- [What you have to do] Exactly as written, copy the lines that run from the start of the data below to the line containing "### What does the profiler", both ends included.
§
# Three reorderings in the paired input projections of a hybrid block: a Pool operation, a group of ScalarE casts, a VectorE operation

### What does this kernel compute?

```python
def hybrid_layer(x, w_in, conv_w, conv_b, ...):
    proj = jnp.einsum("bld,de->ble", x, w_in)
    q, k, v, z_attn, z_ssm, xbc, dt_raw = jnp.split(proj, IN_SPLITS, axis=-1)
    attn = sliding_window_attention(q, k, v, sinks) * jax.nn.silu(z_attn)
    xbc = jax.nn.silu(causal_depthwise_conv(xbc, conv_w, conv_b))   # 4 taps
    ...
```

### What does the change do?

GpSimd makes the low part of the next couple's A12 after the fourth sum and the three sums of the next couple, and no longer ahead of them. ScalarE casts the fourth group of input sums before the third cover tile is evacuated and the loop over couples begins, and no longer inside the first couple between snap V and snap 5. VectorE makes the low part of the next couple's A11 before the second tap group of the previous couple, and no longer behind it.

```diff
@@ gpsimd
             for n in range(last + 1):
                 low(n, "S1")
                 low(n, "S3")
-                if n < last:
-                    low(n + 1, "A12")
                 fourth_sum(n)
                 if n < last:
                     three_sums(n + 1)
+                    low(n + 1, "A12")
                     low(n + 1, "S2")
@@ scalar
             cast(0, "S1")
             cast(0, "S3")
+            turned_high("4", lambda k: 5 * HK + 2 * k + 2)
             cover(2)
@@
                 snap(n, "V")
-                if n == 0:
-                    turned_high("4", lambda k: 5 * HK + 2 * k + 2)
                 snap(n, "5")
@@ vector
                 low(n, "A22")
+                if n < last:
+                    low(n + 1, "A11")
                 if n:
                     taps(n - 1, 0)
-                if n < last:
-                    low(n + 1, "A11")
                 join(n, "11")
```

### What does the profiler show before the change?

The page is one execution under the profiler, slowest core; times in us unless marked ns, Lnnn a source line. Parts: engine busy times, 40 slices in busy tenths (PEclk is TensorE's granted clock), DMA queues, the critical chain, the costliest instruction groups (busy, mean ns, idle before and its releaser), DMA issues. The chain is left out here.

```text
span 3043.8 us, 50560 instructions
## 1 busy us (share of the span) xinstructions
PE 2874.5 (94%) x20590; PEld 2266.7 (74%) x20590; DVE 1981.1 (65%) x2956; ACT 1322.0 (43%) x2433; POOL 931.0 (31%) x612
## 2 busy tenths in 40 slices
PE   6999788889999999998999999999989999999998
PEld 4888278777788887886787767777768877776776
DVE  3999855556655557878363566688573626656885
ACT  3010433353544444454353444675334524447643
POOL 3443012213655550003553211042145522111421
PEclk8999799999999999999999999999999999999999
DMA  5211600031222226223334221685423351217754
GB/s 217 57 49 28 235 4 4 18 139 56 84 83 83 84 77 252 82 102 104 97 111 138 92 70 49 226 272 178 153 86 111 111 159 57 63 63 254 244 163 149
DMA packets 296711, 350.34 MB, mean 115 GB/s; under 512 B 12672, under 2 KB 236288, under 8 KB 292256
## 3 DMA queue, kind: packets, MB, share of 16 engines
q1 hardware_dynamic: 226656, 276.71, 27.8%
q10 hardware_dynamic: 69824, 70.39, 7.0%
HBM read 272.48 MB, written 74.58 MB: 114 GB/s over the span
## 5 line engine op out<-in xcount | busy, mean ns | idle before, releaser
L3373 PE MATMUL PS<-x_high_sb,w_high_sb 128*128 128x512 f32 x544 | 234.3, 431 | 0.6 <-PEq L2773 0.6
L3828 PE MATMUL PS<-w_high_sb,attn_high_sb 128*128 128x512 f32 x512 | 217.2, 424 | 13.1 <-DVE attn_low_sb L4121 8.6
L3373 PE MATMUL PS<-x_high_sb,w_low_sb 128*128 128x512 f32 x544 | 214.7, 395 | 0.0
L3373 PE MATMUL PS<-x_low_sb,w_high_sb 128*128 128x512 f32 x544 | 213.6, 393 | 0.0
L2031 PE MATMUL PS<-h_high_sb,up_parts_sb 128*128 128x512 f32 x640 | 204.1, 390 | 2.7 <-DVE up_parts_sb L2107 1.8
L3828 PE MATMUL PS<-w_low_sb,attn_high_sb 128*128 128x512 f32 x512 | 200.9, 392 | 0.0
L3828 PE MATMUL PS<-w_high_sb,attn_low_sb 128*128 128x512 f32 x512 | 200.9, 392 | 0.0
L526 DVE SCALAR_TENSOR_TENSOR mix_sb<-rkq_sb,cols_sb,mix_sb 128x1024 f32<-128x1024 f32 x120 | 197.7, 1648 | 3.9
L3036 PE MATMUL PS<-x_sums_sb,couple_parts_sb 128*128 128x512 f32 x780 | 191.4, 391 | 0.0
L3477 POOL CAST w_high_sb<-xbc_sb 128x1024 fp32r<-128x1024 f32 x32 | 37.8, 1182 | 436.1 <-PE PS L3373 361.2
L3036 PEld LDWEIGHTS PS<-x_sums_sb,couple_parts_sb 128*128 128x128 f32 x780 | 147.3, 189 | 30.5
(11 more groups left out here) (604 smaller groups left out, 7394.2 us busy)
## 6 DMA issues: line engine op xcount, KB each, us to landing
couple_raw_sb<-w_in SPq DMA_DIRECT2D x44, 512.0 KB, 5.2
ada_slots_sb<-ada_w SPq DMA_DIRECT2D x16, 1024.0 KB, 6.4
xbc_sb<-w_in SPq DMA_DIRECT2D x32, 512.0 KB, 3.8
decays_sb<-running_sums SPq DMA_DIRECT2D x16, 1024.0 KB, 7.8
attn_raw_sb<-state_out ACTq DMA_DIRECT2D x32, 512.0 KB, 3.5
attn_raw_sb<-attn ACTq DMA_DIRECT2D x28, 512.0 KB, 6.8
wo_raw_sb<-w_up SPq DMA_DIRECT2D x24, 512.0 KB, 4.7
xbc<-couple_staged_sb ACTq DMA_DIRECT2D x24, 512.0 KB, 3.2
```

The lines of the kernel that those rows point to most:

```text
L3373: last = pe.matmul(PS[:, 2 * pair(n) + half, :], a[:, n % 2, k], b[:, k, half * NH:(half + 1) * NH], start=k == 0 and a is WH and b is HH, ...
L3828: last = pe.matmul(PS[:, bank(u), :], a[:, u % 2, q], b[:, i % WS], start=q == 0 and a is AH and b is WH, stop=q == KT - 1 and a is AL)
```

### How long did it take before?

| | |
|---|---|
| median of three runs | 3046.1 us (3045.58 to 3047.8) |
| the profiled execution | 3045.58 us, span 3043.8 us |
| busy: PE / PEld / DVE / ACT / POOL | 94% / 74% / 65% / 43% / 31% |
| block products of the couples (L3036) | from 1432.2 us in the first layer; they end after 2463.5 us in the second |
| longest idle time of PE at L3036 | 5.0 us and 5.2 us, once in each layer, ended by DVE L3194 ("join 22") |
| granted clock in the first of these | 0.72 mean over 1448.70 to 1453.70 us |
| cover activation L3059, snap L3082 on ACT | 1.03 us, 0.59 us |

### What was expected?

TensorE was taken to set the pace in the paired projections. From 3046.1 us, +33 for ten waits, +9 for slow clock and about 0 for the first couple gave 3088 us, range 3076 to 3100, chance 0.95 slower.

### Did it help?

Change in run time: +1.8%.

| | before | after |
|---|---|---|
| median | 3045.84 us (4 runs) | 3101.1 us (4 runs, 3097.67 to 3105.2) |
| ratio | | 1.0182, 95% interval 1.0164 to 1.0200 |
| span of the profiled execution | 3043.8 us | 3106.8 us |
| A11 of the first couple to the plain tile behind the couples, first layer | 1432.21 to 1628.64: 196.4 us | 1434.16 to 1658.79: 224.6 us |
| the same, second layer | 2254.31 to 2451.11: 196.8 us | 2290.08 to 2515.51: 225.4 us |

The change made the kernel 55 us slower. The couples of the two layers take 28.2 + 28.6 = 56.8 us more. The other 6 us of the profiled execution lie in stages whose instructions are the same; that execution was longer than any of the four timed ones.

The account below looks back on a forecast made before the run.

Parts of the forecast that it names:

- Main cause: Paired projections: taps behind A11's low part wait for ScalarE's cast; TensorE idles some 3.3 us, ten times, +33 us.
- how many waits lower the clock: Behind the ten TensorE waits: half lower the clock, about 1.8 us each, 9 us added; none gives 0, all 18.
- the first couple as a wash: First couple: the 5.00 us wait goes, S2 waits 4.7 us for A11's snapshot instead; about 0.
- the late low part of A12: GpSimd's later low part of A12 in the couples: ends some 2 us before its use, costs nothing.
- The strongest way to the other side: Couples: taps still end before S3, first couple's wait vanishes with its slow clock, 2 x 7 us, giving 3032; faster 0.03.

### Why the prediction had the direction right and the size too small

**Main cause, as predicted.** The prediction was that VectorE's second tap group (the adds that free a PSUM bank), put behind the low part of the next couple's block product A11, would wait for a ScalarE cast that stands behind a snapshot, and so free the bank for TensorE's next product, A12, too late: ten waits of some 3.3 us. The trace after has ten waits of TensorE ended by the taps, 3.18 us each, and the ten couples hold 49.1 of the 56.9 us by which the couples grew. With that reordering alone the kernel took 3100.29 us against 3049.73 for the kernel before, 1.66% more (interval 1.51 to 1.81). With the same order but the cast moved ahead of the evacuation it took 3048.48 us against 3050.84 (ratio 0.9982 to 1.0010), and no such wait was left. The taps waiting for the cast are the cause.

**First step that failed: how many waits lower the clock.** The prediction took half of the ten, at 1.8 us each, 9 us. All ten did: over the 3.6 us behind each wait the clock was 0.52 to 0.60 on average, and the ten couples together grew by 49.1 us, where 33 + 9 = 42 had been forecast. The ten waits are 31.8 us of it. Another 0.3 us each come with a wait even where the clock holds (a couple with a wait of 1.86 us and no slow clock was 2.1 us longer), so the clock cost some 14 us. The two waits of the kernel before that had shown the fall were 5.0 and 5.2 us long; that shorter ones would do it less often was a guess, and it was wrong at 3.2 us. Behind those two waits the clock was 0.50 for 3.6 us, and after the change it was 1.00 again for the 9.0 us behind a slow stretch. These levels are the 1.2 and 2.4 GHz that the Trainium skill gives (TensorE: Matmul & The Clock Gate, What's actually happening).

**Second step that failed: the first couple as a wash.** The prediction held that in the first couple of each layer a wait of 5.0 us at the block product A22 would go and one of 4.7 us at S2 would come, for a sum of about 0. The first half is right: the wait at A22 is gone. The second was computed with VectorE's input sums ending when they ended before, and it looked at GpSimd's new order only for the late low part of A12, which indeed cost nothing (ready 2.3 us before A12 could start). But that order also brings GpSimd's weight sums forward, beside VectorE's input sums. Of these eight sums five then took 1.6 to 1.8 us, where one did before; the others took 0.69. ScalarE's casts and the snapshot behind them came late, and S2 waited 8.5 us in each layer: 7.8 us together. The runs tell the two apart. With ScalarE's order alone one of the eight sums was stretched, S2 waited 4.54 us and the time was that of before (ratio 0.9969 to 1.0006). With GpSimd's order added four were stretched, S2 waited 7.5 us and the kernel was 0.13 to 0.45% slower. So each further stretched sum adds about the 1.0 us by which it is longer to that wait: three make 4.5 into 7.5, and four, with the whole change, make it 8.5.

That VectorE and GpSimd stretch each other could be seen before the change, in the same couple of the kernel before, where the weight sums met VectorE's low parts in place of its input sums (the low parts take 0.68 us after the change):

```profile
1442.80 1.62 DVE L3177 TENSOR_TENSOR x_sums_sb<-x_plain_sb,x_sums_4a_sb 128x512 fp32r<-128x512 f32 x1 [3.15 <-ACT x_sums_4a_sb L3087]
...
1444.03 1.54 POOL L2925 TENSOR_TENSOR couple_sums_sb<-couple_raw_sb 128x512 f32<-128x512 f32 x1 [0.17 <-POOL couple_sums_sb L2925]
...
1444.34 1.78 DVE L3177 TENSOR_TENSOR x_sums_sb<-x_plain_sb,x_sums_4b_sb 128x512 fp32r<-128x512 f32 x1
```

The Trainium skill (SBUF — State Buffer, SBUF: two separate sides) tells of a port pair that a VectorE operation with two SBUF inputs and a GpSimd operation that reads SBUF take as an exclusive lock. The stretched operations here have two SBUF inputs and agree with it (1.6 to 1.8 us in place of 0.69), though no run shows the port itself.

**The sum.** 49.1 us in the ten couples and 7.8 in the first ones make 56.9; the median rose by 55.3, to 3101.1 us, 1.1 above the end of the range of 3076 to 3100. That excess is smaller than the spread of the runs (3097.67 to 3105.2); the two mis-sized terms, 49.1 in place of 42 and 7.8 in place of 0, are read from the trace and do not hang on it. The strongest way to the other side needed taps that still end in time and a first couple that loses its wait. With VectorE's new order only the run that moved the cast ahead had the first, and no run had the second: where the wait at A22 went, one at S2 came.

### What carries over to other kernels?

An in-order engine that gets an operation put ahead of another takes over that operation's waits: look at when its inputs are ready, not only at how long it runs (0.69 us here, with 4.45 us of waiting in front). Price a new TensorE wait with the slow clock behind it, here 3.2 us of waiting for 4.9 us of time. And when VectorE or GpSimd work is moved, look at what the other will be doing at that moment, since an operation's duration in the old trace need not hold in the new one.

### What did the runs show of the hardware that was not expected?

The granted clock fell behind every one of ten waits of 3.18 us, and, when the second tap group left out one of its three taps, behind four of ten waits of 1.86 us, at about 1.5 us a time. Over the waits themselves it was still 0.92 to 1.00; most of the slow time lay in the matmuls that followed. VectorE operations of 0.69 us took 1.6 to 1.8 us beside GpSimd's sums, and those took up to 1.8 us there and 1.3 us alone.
§
- [Solution]
# Three reorderings in the paired input projections of a hybrid block: a Pool operation, a group of ScalarE casts, a VectorE operation

### What does this kernel compute?

```python
def hybrid_layer(x, w_in, conv_w, conv_b, ...):
    proj = jnp.einsum("bld,de->ble", x, w_in)
    q, k, v, z_attn, z_ssm, xbc, dt_raw = jnp.split(proj, IN_SPLITS, axis=-1)
    attn = sliding_window_attention(q, k, v, sinks) * jax.nn.silu(z_attn)
    xbc = jax.nn.silu(causal_depthwise_conv(xbc, conv_w, conv_b))   # 4 taps
    ...
```

### What does the change do?

GpSimd makes the low part of the next couple's A12 after the fourth sum and the three sums of the next couple, and no longer ahead of them. ScalarE casts the fourth group of input sums before the third cover tile is evacuated and the loop over couples begins, and no longer inside the first couple between snap V and snap 5. VectorE makes the low part of the next couple's A11 before the second tap group of the previous couple, and no longer behind it.

```diff
@@ gpsimd
             for n in range(last + 1):
                 low(n, "S1")
                 low(n, "S3")
-                if n < last:
-                    low(n + 1, "A12")
                 fourth_sum(n)
                 if n < last:
                     three_sums(n + 1)
+                    low(n + 1, "A12")
                     low(n + 1, "S2")
@@ scalar
             cast(0, "S1")
             cast(0, "S3")
+            turned_high("4", lambda k: 5 * HK + 2 * k + 2)
             cover(2)
@@
                 snap(n, "V")
-                if n == 0:
-                    turned_high("4", lambda k: 5 * HK + 2 * k + 2)
                 snap(n, "5")
@@ vector
                 low(n, "A22")
+                if n < last:
+                    low(n + 1, "A11")
                 if n:
                     taps(n - 1, 0)
-                if n < last:
-                    low(n + 1, "A11")
                 join(n, "11")
```

### What does the profiler show before the change?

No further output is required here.